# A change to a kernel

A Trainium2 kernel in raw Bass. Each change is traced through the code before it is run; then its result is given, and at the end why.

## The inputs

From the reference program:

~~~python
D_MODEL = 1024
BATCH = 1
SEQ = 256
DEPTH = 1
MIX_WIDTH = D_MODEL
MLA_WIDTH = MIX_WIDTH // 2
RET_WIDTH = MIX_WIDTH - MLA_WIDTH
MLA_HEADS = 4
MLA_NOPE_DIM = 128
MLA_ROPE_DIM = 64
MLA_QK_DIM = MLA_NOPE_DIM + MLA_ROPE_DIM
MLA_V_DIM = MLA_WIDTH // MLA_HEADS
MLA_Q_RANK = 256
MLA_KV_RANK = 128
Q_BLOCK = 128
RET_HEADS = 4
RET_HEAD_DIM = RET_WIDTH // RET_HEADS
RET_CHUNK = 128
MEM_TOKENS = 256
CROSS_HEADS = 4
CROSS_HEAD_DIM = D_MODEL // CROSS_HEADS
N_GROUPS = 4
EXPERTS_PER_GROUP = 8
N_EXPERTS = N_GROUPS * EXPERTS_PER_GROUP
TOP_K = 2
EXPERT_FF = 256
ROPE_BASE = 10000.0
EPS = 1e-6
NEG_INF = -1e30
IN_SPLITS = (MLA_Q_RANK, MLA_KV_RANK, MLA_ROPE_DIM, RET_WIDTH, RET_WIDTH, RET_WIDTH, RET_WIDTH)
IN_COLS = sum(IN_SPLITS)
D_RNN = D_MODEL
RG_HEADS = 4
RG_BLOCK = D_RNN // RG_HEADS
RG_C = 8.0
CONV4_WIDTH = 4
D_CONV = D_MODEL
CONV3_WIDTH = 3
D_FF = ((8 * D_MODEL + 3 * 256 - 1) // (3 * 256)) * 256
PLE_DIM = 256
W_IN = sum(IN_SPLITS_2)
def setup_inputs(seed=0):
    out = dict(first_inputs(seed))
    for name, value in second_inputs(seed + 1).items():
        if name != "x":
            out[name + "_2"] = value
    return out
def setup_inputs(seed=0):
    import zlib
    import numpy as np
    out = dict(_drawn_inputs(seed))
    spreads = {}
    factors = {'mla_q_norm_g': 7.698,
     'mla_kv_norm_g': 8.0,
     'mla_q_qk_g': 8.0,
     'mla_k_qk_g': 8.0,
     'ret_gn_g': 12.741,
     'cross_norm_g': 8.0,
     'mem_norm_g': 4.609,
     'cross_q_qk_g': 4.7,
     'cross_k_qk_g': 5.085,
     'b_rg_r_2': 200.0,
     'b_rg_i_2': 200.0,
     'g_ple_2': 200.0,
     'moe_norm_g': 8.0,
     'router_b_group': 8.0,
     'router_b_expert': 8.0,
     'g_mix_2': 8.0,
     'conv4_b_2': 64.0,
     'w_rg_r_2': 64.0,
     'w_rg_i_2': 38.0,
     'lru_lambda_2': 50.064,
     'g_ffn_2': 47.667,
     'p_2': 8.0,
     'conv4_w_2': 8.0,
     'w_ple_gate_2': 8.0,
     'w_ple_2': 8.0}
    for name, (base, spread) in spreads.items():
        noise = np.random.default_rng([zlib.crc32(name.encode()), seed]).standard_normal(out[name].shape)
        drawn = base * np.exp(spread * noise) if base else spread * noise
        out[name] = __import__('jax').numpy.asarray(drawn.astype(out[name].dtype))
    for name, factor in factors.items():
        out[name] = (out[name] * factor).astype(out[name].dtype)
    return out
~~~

=======

▶ Problem requirements
Keeping each word as given, write out the material above.

▶ Exercise output
# A change to a kernel

A Trainium2 kernel in raw Bass. Each change is traced through the code before it is run; then its result is given, and at the end why.

## The inputs

From the reference program:

~~~python
D_MODEL = 1024
BATCH = 1
SEQ = 256
DEPTH = 1
MIX_WIDTH = D_MODEL
MLA_WIDTH = MIX_WIDTH // 2
RET_WIDTH = MIX_WIDTH - MLA_WIDTH
MLA_HEADS = 4
MLA_NOPE_DIM = 128
MLA_ROPE_DIM = 64
MLA_QK_DIM = MLA_NOPE_DIM + MLA_ROPE_DIM
MLA_V_DIM = MLA_WIDTH // MLA_HEADS
MLA_Q_RANK = 256
MLA_KV_RANK = 128
Q_BLOCK = 128
RET_HEADS = 4
RET_HEAD_DIM = RET_WIDTH // RET_HEADS
RET_CHUNK = 128
MEM_TOKENS = 256
CROSS_HEADS = 4
CROSS_HEAD_DIM = D_MODEL // CROSS_HEADS
N_GROUPS = 4
EXPERTS_PER_GROUP = 8
N_EXPERTS = N_GROUPS * EXPERTS_PER_GROUP
TOP_K = 2
EXPERT_FF = 256
ROPE_BASE = 10000.0
EPS = 1e-6
NEG_INF = -1e30
IN_SPLITS = (MLA_Q_RANK, MLA_KV_RANK, MLA_ROPE_DIM, RET_WIDTH, RET_WIDTH, RET_WIDTH, RET_WIDTH)
IN_COLS = sum(IN_SPLITS)
D_RNN = D_MODEL
RG_HEADS = 4
RG_BLOCK = D_RNN // RG_HEADS
RG_C = 8.0
CONV4_WIDTH = 4
D_CONV = D_MODEL
CONV3_WIDTH = 3
D_FF = ((8 * D_MODEL + 3 * 256 - 1) // (3 * 256)) * 256
PLE_DIM = 256
W_IN = sum(IN_SPLITS_2)
def setup_inputs(seed=0):
    out = dict(first_inputs(seed))
    for name, value in second_inputs(seed + 1).items():
        if name != "x":
            out[name + "_2"] = value
    return out
def setup_inputs(seed=0):
    import zlib
    import numpy as np
    out = dict(_drawn_inputs(seed))
    spreads = {}
    factors = {'mla_q_norm_g': 7.698,
     'mla_kv_norm_g': 8.0,
     'mla_q_qk_g': 8.0,
     'mla_k_qk_g': 8.0,
     'ret_gn_g': 12.741,
     'cross_norm_g': 8.0,
     'mem_norm_g': 4.609,
     'cross_q_qk_g': 4.7,
     'cross_k_qk_g': 5.085,
     'b_rg_r_2': 200.0,
     'b_rg_i_2': 200.0,
     'g_ple_2': 200.0,
     'moe_norm_g': 8.0,
     'router_b_group': 8.0,
     'router_b_expert': 8.0,
     'g_mix_2': 8.0,
     'conv4_b_2': 64.0,
     'w_rg_r_2': 64.0,
     'w_rg_i_2': 38.0,
     'lru_lambda_2': 50.064,
     'g_ffn_2': 47.667,
     'p_2': 8.0,
     'conv4_w_2': 8.0,
     'w_ple_gate_2': 8.0,
     'w_ple_2': 8.0}
    for name, (base, spread) in spreads.items():
        noise = np.random.default_rng([zlib.crc32(name.encode()), seed]).standard_normal(out[name].shape)
        drawn = base * np.exp(spread * noise) if base else spread * noise
        out[name] = __import__('jax').numpy.asarray(drawn.astype(out[name].dtype))
    for name, factor in factors.items():
        out[name] = (out[name] * factor).astype(out[name].dtype)
    return out
~~~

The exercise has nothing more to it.